- _Given entries_:

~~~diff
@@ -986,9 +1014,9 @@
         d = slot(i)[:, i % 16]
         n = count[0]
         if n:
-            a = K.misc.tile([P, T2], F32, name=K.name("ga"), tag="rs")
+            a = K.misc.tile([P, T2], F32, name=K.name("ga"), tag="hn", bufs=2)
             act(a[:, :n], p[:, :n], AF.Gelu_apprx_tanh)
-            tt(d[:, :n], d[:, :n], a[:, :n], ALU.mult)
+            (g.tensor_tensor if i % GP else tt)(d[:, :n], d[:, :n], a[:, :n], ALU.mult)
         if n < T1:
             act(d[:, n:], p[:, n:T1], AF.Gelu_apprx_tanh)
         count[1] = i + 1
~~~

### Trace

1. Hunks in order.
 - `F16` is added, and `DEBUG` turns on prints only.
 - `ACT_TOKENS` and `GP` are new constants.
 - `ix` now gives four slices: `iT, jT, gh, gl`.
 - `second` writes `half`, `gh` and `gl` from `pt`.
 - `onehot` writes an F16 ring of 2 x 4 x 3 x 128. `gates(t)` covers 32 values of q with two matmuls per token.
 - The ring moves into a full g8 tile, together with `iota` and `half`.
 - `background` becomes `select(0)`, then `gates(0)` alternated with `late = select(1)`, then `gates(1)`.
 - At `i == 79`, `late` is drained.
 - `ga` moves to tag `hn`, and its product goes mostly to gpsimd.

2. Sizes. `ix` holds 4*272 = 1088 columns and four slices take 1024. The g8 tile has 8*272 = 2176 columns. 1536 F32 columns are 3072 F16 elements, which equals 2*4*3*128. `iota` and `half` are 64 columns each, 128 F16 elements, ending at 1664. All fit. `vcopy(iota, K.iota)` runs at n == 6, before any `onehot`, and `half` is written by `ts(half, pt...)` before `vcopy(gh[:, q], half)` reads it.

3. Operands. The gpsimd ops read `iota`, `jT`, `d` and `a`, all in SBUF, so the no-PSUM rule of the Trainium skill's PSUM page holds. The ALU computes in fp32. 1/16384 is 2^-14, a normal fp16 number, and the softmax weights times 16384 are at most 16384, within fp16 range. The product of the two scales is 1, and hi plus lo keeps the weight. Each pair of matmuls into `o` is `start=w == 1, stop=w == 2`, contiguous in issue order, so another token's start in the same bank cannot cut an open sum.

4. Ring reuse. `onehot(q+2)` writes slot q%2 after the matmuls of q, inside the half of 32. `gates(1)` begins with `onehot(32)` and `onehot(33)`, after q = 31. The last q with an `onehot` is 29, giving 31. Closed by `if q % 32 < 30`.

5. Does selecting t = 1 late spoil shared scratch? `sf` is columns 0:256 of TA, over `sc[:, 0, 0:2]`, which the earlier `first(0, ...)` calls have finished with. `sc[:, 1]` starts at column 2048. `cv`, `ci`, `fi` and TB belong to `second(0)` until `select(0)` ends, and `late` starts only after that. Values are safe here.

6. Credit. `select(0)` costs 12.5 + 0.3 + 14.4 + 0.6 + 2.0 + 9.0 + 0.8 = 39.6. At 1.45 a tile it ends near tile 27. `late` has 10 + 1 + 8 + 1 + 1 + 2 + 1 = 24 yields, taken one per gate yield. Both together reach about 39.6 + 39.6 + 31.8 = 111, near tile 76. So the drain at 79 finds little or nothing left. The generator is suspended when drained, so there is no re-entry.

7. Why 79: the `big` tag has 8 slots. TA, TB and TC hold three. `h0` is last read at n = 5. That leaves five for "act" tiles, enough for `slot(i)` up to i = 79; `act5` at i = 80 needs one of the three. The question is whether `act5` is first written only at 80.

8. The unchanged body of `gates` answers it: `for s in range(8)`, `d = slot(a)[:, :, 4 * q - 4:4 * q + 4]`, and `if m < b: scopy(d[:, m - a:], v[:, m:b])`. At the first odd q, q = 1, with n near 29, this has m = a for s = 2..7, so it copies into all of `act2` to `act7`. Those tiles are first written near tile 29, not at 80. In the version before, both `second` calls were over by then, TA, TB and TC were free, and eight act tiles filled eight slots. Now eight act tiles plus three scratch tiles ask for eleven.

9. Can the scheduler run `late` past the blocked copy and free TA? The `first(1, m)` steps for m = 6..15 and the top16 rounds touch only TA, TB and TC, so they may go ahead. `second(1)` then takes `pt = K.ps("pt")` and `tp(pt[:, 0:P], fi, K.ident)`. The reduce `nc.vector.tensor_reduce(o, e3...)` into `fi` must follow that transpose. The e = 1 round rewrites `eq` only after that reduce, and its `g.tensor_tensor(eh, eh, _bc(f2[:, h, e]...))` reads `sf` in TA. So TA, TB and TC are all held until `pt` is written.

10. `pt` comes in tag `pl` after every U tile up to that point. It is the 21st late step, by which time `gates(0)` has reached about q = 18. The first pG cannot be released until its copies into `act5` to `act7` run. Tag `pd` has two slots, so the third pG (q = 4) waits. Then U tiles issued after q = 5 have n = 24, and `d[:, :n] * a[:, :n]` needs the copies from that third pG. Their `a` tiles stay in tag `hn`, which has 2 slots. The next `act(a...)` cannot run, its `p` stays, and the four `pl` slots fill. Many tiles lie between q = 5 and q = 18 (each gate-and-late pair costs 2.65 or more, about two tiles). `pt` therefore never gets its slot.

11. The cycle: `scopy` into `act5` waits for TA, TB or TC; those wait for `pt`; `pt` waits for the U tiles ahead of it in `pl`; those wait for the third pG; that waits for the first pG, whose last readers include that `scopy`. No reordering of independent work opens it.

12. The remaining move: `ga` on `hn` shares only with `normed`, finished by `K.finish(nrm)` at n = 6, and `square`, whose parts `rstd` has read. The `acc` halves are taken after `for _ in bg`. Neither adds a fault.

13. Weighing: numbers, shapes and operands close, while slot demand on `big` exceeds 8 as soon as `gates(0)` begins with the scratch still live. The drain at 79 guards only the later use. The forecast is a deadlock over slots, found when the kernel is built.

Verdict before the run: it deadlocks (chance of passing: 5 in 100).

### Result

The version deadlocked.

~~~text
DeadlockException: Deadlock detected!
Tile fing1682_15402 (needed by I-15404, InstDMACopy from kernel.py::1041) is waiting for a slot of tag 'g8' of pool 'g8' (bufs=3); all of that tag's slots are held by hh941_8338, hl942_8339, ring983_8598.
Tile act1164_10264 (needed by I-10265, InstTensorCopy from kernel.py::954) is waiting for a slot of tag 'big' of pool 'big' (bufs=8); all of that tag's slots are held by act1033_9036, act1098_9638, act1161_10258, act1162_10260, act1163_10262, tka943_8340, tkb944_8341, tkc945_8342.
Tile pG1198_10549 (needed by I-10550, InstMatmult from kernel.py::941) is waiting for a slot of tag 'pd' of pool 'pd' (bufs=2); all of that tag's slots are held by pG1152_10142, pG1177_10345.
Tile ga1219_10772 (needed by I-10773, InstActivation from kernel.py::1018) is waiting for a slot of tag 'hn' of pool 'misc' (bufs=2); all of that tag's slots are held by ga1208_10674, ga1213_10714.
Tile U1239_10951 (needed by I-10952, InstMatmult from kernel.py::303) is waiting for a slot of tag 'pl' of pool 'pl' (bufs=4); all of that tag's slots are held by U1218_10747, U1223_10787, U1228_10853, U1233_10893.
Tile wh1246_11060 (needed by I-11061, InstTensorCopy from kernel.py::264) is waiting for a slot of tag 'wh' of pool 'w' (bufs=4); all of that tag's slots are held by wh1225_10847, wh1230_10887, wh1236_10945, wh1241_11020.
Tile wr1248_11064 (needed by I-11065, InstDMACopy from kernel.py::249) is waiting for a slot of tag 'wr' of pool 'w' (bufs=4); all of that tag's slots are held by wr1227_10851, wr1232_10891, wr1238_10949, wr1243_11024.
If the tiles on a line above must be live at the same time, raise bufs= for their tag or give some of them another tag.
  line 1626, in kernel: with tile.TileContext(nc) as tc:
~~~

- _Problem to work on_: Give back exactly the lines of the listing above that run from the line with "now gives four" to the line with "- The ring moves", inclusive.

- _Task result_:
 - `ix` now gives four slices: `iT, jT, gh, gl`.
 - `second` writes `half`, `gh` and `gl` from `pt`.
 - `onehot` writes an F16 ring of 2 x 4 x 3 x 128. `gates(t)` covers 32 values of q with two matmuls per token.
 - The ring moves into a full g8 tile, together with `iota` and `half`.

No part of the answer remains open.